* Data extracts
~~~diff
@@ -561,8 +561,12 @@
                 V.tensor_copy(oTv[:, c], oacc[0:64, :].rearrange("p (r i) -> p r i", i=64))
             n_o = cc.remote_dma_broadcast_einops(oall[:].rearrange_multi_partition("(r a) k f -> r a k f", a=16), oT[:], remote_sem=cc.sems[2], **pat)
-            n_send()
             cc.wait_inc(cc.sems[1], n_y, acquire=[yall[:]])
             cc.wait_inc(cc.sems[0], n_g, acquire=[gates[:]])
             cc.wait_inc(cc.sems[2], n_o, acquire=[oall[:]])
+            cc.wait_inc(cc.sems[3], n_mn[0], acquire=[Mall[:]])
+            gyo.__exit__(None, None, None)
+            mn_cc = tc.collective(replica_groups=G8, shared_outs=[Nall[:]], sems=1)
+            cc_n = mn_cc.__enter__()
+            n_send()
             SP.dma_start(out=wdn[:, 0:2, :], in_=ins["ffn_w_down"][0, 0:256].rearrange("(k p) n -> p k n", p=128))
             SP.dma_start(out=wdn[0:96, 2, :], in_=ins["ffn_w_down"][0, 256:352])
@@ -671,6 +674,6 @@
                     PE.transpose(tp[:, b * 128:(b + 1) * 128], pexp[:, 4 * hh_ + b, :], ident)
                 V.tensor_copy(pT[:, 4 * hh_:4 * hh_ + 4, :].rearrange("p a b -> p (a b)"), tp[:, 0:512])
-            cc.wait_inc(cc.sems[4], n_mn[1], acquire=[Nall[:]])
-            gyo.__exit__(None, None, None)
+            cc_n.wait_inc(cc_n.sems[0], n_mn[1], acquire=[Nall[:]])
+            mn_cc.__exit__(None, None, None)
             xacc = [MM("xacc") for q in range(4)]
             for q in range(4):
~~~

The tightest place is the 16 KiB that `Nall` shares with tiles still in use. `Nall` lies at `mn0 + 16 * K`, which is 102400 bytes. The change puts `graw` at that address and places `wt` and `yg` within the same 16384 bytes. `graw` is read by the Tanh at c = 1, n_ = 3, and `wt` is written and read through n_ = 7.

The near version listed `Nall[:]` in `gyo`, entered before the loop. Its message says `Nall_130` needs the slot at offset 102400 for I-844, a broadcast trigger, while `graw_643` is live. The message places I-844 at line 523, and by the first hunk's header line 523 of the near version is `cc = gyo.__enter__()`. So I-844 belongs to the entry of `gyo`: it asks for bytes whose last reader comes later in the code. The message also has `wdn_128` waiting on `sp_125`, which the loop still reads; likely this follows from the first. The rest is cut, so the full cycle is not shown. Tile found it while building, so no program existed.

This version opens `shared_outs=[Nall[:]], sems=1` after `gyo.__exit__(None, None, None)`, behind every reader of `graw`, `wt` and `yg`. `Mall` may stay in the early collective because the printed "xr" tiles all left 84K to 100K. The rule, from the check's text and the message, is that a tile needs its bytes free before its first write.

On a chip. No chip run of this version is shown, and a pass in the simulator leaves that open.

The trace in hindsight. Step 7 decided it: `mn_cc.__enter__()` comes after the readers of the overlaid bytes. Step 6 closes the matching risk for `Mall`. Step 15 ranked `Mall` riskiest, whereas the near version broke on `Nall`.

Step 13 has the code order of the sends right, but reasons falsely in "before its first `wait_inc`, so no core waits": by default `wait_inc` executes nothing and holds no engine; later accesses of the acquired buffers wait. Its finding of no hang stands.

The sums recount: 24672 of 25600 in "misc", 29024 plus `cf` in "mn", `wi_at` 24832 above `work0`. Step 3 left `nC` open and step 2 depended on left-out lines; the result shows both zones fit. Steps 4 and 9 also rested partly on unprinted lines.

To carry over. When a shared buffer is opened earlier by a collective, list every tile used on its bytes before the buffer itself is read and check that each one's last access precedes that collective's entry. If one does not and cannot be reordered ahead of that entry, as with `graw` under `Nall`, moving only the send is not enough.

* Instructions for the task
Search the entries for the word "after". Copy every line where it occurs.

* Answer space
This version opens `shared_outs=[Nall[:]], sems=1` after `gyo.__exit__(None, None, None)`, behind every reader of `graw`, `wt` and `yg`. `Mall` may stay in the early collective because the printed "xr" tiles all left 84K to 100K. The rule, from the check's text and the message, is that a tile needs its bytes free before its first write.
The trace in hindsight. Step 7 decided it: `mn_cc.__enter__()` comes after the readers of the overlaid bytes. Step 6 closes the matching risk for `Mall`. Step 15 ranked `Mall` riskiest, whereas the near version broke on `Nall`.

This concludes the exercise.